From the records below, work out how many lines contain "their". Reply with that number alone.
━━━━━━━━━━━━━━━━━━━━━━━━━━━━━━
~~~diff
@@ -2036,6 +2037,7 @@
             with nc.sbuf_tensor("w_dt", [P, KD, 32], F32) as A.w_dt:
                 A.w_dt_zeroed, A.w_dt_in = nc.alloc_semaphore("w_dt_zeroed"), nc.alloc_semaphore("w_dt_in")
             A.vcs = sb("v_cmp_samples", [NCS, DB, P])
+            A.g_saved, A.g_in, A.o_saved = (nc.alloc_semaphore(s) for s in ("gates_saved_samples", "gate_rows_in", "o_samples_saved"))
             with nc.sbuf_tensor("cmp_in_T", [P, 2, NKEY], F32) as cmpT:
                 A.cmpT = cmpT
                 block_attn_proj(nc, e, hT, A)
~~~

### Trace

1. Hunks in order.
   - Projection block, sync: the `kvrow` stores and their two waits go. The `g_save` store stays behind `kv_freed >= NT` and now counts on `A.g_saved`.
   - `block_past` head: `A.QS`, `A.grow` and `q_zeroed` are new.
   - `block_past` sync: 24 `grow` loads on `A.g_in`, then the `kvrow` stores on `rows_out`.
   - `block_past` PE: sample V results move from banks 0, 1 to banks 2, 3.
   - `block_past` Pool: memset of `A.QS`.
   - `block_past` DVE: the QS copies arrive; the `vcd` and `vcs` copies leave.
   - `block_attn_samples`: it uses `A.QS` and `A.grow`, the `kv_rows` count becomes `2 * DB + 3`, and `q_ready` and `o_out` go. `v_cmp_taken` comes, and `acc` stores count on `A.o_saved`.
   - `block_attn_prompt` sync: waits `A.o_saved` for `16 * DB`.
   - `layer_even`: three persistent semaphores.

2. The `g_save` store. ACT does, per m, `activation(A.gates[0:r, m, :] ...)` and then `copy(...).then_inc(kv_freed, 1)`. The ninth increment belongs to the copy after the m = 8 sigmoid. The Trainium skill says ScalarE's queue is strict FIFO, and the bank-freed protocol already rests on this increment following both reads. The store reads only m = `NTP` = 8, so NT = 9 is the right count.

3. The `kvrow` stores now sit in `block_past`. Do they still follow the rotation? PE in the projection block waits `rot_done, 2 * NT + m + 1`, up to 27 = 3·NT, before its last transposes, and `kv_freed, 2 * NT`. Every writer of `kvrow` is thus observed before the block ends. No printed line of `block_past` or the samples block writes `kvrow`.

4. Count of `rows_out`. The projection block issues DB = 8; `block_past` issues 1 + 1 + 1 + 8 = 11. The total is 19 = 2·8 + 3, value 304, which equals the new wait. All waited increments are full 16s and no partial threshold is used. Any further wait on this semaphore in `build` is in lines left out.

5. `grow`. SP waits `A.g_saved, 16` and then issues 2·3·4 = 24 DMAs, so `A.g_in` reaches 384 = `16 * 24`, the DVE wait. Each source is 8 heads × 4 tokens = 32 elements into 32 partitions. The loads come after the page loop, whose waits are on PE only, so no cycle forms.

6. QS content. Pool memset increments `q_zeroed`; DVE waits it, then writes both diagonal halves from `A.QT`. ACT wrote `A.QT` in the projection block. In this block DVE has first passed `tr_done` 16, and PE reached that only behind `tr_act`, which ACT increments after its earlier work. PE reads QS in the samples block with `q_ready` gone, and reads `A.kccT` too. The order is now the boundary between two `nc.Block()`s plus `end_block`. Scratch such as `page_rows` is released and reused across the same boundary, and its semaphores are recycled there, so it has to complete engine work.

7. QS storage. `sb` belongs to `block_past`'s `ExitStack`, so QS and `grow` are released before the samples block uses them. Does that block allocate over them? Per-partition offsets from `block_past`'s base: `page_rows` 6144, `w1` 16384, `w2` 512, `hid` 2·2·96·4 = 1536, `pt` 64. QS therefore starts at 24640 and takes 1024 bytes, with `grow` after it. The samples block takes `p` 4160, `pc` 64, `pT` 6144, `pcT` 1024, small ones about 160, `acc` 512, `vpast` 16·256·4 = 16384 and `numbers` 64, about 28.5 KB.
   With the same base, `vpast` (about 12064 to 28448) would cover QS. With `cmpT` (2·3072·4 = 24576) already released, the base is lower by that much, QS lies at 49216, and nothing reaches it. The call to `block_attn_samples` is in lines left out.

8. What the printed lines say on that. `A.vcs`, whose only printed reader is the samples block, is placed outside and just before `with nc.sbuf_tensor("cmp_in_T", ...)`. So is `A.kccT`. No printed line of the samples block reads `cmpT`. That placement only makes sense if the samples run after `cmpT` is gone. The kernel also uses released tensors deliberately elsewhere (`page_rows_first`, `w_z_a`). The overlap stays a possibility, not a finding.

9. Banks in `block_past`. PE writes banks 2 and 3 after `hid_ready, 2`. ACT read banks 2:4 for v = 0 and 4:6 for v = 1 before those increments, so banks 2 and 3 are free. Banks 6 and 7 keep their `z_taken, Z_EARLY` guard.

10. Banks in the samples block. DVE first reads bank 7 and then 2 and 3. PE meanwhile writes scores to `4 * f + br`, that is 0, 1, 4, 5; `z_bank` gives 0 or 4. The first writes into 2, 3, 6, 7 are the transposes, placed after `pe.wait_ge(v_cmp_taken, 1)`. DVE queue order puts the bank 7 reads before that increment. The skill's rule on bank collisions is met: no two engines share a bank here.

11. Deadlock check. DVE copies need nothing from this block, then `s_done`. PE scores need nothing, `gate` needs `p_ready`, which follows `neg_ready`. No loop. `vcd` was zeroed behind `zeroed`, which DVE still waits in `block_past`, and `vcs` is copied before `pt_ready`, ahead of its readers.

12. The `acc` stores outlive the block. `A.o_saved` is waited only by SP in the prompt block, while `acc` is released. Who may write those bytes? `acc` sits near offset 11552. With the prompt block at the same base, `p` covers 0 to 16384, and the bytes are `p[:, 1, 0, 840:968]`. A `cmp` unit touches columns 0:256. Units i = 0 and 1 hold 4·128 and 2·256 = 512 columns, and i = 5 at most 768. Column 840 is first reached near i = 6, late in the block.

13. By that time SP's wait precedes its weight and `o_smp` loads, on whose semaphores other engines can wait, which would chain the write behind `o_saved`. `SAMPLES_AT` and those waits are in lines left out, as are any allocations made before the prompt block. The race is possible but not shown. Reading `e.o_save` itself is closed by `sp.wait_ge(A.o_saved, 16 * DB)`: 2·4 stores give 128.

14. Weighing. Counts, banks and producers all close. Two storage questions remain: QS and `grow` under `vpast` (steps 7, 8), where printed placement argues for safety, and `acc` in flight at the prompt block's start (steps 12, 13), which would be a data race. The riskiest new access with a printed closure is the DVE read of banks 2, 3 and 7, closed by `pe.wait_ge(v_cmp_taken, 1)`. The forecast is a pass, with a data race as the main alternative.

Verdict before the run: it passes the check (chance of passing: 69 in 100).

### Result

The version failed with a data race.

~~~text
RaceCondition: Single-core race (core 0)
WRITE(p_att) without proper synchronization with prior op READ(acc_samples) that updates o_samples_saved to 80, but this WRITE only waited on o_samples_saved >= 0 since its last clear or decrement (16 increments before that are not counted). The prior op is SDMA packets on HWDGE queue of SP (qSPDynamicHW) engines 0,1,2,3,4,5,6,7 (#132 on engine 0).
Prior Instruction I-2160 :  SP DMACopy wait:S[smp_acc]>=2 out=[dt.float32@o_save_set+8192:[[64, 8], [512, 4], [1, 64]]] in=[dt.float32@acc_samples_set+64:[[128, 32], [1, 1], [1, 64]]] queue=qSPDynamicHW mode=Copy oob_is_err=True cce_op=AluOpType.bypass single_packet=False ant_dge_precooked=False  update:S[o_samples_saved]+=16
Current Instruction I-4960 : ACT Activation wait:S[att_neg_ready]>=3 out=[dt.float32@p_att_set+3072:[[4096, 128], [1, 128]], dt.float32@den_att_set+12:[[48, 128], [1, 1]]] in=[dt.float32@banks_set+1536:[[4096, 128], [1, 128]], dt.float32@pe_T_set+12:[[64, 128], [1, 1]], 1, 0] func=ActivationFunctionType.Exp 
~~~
━━━━━━━━━━━━━━━━━━━━━━━━━━━━━━
Task answer: 2